EXERCISE OBJECTIVE:
Please restate each entry exactly, without skipping any.

*** Opening INPUT RECORDS ***

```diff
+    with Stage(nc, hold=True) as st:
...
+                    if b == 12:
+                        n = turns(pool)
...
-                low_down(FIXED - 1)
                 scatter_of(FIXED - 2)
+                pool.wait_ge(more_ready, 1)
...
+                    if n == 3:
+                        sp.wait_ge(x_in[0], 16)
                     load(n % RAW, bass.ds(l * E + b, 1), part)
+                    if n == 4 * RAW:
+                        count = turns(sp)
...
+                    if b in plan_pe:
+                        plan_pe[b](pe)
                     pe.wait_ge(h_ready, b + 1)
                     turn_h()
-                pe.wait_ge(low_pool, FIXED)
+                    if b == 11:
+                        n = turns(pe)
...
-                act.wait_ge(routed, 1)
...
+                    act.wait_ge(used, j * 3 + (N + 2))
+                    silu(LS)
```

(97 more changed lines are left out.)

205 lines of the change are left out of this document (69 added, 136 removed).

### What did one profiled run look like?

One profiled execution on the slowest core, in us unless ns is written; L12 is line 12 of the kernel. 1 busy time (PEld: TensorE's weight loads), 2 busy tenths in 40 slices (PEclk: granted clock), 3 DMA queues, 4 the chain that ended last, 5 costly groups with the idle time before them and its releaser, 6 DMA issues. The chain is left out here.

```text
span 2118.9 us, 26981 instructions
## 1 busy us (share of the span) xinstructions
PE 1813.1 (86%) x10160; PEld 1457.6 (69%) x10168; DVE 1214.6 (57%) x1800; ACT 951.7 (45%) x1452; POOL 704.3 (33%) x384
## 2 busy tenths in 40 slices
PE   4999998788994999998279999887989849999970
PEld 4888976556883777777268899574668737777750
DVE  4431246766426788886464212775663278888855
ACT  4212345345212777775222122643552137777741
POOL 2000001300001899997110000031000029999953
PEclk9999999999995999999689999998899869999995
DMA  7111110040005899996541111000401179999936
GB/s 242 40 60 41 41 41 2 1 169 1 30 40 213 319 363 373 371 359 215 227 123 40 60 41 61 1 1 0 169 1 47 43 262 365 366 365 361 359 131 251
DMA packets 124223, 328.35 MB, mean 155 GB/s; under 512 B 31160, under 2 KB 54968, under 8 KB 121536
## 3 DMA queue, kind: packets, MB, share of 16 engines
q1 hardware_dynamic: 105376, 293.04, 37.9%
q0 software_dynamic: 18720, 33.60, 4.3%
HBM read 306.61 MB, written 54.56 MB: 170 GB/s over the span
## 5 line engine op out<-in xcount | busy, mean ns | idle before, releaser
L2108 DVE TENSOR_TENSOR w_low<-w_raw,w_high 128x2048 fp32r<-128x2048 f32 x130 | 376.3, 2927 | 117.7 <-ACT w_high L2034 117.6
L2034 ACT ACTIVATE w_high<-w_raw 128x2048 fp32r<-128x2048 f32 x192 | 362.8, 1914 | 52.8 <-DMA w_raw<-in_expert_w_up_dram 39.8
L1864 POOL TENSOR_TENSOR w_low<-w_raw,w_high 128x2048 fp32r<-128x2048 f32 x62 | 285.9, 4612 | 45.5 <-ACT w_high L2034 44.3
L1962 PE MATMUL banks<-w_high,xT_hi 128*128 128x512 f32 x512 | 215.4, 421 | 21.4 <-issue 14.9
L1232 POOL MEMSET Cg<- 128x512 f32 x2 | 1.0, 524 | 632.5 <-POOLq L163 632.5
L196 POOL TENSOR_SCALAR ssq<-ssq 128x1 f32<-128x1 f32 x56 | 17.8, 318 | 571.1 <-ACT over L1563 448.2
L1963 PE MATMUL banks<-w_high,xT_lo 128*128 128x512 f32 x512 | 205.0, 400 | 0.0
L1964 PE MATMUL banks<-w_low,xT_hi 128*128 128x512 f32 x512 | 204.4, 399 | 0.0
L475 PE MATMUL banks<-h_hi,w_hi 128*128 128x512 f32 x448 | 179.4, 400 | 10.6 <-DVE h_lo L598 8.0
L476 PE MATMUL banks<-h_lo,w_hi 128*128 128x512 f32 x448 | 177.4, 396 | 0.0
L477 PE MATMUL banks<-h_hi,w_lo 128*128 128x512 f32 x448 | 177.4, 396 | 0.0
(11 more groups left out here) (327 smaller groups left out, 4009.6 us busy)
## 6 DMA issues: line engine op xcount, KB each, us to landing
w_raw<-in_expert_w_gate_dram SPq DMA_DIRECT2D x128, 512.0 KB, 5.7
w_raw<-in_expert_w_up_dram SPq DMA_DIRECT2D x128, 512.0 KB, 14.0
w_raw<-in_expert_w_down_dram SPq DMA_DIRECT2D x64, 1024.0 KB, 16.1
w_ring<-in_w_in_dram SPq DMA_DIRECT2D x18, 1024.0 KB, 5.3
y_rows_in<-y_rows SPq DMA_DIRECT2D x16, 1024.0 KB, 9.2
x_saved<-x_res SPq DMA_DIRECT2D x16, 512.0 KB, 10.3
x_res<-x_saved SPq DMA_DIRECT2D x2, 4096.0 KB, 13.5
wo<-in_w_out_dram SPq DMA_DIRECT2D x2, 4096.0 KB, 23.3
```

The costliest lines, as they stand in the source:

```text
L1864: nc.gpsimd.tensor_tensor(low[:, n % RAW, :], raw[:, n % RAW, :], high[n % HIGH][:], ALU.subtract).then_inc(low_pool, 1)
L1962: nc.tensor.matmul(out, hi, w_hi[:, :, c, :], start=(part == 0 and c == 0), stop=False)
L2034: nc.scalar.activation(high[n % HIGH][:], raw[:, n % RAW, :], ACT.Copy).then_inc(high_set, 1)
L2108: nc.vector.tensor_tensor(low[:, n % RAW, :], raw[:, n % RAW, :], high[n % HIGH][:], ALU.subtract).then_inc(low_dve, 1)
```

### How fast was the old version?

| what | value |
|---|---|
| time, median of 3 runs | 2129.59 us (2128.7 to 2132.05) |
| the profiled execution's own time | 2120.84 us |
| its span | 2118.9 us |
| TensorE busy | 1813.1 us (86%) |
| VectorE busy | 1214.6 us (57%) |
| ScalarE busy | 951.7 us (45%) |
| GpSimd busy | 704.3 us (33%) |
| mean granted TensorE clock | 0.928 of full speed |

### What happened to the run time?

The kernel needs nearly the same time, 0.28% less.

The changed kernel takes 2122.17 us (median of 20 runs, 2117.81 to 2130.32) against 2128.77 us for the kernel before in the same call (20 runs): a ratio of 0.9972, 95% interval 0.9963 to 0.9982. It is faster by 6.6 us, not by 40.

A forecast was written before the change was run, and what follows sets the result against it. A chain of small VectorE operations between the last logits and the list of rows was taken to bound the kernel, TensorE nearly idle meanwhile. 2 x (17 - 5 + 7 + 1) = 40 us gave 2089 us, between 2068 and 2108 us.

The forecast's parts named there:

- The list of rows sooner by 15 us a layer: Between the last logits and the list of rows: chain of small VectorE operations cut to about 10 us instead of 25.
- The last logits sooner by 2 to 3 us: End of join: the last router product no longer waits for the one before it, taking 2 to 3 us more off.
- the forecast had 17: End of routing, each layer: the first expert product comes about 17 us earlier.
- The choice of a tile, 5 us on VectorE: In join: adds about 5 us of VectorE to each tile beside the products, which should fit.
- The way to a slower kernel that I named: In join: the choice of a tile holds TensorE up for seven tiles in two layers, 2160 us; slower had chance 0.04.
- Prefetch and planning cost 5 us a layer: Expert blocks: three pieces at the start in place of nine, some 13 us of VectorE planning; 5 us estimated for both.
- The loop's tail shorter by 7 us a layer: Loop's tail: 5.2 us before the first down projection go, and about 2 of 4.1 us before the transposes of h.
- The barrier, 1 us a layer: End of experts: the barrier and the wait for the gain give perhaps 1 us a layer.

*** Closing INPUT RECORDS ***

OUTPUT FOR THIS TASK:
```diff
+    with Stage(nc, hold=True) as st:
...
+                    if b == 12:
+                        n = turns(pool)
...
-                low_down(FIXED - 1)
                 scatter_of(FIXED - 2)
+                pool.wait_ge(more_ready, 1)
...
+                    if n == 3:
+                        sp.wait_ge(x_in[0], 16)
                     load(n % RAW, bass.ds(l * E + b, 1), part)
+                    if n == 4 * RAW:
+                        count = turns(sp)
...
+                    if b in plan_pe:
+                        plan_pe[b](pe)
                     pe.wait_ge(h_ready, b + 1)
                     turn_h()
-                pe.wait_ge(low_pool, FIXED)
+                    if b == 11:
+                        n = turns(pe)
...
-                act.wait_ge(routed, 1)
...
+                    act.wait_ge(used, j * 3 + (N + 2))
+                    silu(LS)
```

(97 more changed lines are left out.)

205 lines of the change are left out of this document (69 added, 136 removed).

### What did one profiled run look like?

One profiled execution on the slowest core, in us unless ns is written; L12 is line 12 of the kernel. 1 busy time (PEld: TensorE's weight loads), 2 busy tenths in 40 slices (PEclk: granted clock), 3 DMA queues, 4 the chain that ended last, 5 costly groups with the idle time before them and its releaser, 6 DMA issues. The chain is left out here.

```text
span 2118.9 us, 26981 instructions
## 1 busy us (share of the span) xinstructions
PE 1813.1 (86%) x10160; PEld 1457.6 (69%) x10168; DVE 1214.6 (57%) x1800; ACT 951.7 (45%) x1452; POOL 704.3 (33%) x384
## 2 busy tenths in 40 slices
PE   4999998788994999998279999887989849999970
PEld 4888976556883777777268899574668737777750
DVE  4431246766426788886464212775663278888855
ACT  4212345345212777775222122643552137777741
POOL 2000001300001899997110000031000029999953
PEclk9999999999995999999689999998899869999995
DMA  7111110040005899996541111000401179999936
GB/s 242 40 60 41 41 41 2 1 169 1 30 40 213 319 363 373 371 359 215 227 123 40 60 41 61 1 1 0 169 1 47 43 262 365 366 365 361 359 131 251
DMA packets 124223, 328.35 MB, mean 155 GB/s; under 512 B 31160, under 2 KB 54968, under 8 KB 121536
## 3 DMA queue, kind: packets, MB, share of 16 engines
q1 hardware_dynamic: 105376, 293.04, 37.9%
q0 software_dynamic: 18720, 33.60, 4.3%
HBM read 306.61 MB, written 54.56 MB: 170 GB/s over the span
## 5 line engine op out<-in xcount | busy, mean ns | idle before, releaser
L2108 DVE TENSOR_TENSOR w_low<-w_raw,w_high 128x2048 fp32r<-128x2048 f32 x130 | 376.3, 2927 | 117.7 <-ACT w_high L2034 117.6
L2034 ACT ACTIVATE w_high<-w_raw 128x2048 fp32r<-128x2048 f32 x192 | 362.8, 1914 | 52.8 <-DMA w_raw<-in_expert_w_up_dram 39.8
L1864 POOL TENSOR_TENSOR w_low<-w_raw,w_high 128x2048 fp32r<-128x2048 f32 x62 | 285.9, 4612 | 45.5 <-ACT w_high L2034 44.3
L1962 PE MATMUL banks<-w_high,xT_hi 128*128 128x512 f32 x512 | 215.4, 421 | 21.4 <-issue 14.9
L1232 POOL MEMSET Cg<- 128x512 f32 x2 | 1.0, 524 | 632.5 <-POOLq L163 632.5
L196 POOL TENSOR_SCALAR ssq<-ssq 128x1 f32<-128x1 f32 x56 | 17.8, 318 | 571.1 <-ACT over L1563 448.2
L1963 PE MATMUL banks<-w_high,xT_lo 128*128 128x512 f32 x512 | 205.0, 400 | 0.0
L1964 PE MATMUL banks<-w_low,xT_hi 128*128 128x512 f32 x512 | 204.4, 399 | 0.0
L475 PE MATMUL banks<-h_hi,w_hi 128*128 128x512 f32 x448 | 179.4, 400 | 10.6 <-DVE h_lo L598 8.0
L476 PE MATMUL banks<-h_lo,w_hi 128*128 128x512 f32 x448 | 177.4, 396 | 0.0
L477 PE MATMUL banks<-h_hi,w_lo 128*128 128x512 f32 x448 | 177.4, 396 | 0.0
(11 more groups left out here) (327 smaller groups left out, 4009.6 us busy)
## 6 DMA issues: line engine op xcount, KB each, us to landing
w_raw<-in_expert_w_gate_dram SPq DMA_DIRECT2D x128, 512.0 KB, 5.7
w_raw<-in_expert_w_up_dram SPq DMA_DIRECT2D x128, 512.0 KB, 14.0
w_raw<-in_expert_w_down_dram SPq DMA_DIRECT2D x64, 1024.0 KB, 16.1
w_ring<-in_w_in_dram SPq DMA_DIRECT2D x18, 1024.0 KB, 5.3
y_rows_in<-y_rows SPq DMA_DIRECT2D x16, 1024.0 KB, 9.2
x_saved<-x_res SPq DMA_DIRECT2D x16, 512.0 KB, 10.3
x_res<-x_saved SPq DMA_DIRECT2D x2, 4096.0 KB, 13.5
wo<-in_w_out_dram SPq DMA_DIRECT2D x2, 4096.0 KB, 23.3
```

The costliest lines, as they stand in the source:

```text
L1864: nc.gpsimd.tensor_tensor(low[:, n % RAW, :], raw[:, n % RAW, :], high[n % HIGH][:], ALU.subtract).then_inc(low_pool, 1)
L1962: nc.tensor.matmul(out, hi, w_hi[:, :, c, :], start=(part == 0 and c == 0), stop=False)
L2034: nc.scalar.activation(high[n % HIGH][:], raw[:, n % RAW, :], ACT.Copy).then_inc(high_set, 1)
L2108: nc.vector.tensor_tensor(low[:, n % RAW, :], raw[:, n % RAW, :], high[n % HIGH][:], ALU.subtract).then_inc(low_dve, 1)
```

### How fast was the old version?

| what | value |
|---|---|
| time, median of 3 runs | 2129.59 us (2128.7 to 2132.05) |
| the profiled execution's own time | 2120.84 us |
| its span | 2118.9 us |
| TensorE busy | 1813.1 us (86%) |
| VectorE busy | 1214.6 us (57%) |
| ScalarE busy | 951.7 us (45%) |
| GpSimd busy | 704.3 us (33%) |
| mean granted TensorE clock | 0.928 of full speed |

### What happened to the run time?

The kernel needs nearly the same time, 0.28% less.

The changed kernel takes 2122.17 us (median of 20 runs, 2117.81 to 2130.32) against 2128.77 us for the kernel before in the same call (20 runs): a ratio of 0.9972, 95% interval 0.9963 to 0.9982. It is faster by 6.6 us, not by 40.

A forecast was written before the change was run, and what follows sets the result against it. A chain of small VectorE operations between the last logits and the list of rows was taken to bound the kernel, TensorE nearly idle meanwhile. 2 x (17 - 5 + 7 + 1) = 40 us gave 2089 us, between 2068 and 2108 us.

The forecast's parts named there:

- The list of rows sooner by 15 us a layer: Between the last logits and the list of rows: chain of small VectorE operations cut to about 10 us instead of 25.
- The last logits sooner by 2 to 3 us: End of join: the last router product no longer waits for the one before it, taking 2 to 3 us more off.
- the forecast had 17: End of routing, each layer: the first expert product comes about 17 us earlier.
- The choice of a tile, 5 us on VectorE: In join: adds about 5 us of VectorE to each tile beside the products, which should fit.
- The way to a slower kernel that I named: In join: the choice of a tile holds TensorE up for seven tiles in two layers, 2160 us; slower had chance 0.04.
- Prefetch and planning cost 5 us a layer: Expert blocks: three pieces at the start in place of nine, some 13 us of VectorE planning; 5 us estimated for both.
- The loop's tail shorter by 7 us a layer: Loop's tail: 5.2 us before the first down projection go, and about 2 of 4.1 us before the transposes of h.
- The barrier, 1 us a layer: End of experts: the barrier and the wait for the gain give perhaps 1 us a layer.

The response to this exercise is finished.